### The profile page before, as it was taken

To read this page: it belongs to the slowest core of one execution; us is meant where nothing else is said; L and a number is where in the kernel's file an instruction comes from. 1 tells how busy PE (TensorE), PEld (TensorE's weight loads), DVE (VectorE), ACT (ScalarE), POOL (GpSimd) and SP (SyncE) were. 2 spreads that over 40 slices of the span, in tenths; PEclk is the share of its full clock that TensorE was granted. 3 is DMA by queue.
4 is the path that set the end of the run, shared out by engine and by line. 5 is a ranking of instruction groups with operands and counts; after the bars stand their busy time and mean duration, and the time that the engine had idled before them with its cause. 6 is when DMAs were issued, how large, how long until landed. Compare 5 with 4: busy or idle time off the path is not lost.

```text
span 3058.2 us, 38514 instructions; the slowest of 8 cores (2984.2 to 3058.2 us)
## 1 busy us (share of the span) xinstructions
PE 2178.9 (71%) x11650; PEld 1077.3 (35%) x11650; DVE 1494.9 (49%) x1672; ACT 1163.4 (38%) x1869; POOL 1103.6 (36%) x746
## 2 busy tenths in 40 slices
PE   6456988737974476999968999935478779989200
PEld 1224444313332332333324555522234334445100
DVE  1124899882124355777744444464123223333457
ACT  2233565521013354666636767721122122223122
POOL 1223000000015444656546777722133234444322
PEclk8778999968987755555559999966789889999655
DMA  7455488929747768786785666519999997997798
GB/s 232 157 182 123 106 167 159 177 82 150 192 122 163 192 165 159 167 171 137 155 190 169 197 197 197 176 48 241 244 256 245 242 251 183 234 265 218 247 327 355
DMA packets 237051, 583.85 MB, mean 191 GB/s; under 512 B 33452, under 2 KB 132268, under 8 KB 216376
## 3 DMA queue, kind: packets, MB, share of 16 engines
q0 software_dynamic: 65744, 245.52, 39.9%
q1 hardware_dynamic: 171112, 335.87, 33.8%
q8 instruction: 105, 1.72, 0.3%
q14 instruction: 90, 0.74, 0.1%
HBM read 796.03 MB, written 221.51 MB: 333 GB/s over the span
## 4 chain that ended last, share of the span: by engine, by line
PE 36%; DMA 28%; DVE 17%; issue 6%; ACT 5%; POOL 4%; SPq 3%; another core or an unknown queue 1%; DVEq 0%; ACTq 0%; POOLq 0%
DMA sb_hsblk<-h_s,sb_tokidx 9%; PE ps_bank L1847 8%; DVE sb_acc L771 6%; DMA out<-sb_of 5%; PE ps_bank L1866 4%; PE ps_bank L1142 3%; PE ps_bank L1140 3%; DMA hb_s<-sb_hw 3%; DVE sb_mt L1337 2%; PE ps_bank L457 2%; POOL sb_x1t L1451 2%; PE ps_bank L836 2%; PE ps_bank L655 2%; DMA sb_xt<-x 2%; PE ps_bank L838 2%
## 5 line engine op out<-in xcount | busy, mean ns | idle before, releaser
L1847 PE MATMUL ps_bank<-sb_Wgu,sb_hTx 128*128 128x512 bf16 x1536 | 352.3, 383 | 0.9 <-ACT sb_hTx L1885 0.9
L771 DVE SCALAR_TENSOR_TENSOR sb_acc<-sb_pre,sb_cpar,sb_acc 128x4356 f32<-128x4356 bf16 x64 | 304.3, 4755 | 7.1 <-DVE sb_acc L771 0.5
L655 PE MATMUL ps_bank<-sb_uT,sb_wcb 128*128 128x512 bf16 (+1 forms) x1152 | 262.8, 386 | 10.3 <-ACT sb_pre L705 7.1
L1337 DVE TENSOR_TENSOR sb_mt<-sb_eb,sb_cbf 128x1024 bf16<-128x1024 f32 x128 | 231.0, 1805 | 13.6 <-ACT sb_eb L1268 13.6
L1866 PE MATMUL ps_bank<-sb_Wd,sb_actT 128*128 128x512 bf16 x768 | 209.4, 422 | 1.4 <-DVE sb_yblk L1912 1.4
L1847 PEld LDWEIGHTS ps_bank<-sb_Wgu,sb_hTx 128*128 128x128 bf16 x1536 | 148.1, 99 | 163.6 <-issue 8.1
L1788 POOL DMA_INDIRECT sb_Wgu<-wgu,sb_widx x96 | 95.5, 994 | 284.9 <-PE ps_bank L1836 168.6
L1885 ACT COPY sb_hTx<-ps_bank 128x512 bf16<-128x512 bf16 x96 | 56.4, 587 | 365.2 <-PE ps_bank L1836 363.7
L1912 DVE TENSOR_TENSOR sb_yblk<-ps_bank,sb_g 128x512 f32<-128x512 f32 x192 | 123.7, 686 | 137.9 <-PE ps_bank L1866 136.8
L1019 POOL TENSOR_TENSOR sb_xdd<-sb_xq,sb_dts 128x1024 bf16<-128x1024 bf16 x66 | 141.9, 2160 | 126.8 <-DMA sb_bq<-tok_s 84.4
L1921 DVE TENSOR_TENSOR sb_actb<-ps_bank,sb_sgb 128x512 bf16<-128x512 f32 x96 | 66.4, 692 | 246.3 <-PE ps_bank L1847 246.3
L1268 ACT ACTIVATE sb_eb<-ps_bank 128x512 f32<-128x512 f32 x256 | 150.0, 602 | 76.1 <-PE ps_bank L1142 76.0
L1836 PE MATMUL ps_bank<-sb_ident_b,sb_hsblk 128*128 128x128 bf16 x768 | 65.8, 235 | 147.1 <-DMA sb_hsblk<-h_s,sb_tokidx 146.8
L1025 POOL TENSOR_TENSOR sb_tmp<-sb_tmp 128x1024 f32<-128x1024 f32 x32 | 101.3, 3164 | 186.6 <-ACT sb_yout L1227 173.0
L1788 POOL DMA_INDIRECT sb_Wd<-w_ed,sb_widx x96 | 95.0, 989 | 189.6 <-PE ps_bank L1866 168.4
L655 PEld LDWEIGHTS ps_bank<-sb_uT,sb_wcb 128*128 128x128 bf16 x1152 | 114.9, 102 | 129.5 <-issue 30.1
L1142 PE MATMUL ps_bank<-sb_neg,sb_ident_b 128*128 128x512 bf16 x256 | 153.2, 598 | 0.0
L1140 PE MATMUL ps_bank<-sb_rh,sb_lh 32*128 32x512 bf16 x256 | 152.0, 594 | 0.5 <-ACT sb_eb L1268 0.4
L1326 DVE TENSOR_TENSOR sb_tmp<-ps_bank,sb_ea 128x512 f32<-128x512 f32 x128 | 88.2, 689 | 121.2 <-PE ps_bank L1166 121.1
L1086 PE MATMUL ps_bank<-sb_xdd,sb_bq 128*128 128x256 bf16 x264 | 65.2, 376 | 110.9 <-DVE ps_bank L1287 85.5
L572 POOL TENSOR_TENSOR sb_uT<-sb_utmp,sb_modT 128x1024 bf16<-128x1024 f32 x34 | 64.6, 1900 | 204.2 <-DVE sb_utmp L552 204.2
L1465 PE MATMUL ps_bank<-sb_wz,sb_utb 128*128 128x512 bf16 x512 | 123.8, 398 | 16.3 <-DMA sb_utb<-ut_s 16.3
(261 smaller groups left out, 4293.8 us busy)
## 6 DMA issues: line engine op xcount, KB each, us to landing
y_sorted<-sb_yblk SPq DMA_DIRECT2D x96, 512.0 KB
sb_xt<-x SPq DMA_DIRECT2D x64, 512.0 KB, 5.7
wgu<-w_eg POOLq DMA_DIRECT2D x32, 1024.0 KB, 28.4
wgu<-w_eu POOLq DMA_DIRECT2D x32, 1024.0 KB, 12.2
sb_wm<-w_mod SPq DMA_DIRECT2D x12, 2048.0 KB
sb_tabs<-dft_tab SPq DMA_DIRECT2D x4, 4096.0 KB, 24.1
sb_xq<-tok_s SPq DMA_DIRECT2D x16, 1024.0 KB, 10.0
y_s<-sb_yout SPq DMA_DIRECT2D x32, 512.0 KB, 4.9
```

◇ ◇ ◇ ◇

WORK ITEM:
Check the records above and copy each line that has the string "span".

FINISHED TASK:
To read this page: it belongs to the slowest core of one execution; us is meant where nothing else is said; L and a number is where in the kernel's file an instruction comes from. 1 tells how busy PE (TensorE), PEld (TensorE's weight loads), DVE (VectorE), ACT (ScalarE), POOL (GpSimd) and SP (SyncE) were. 2 spreads that over 40 slices of the span, in tenths; PEclk is the share of its full clock that TensorE was granted. 3 is DMA by queue.
span 3058.2 us, 38514 instructions; the slowest of 8 cores (2984.2 to 3058.2 us)
## 1 busy us (share of the span) xinstructions
HBM read 796.03 MB, written 221.51 MB: 333 GB/s over the span
## 4 chain that ended last, share of the span: by engine, by line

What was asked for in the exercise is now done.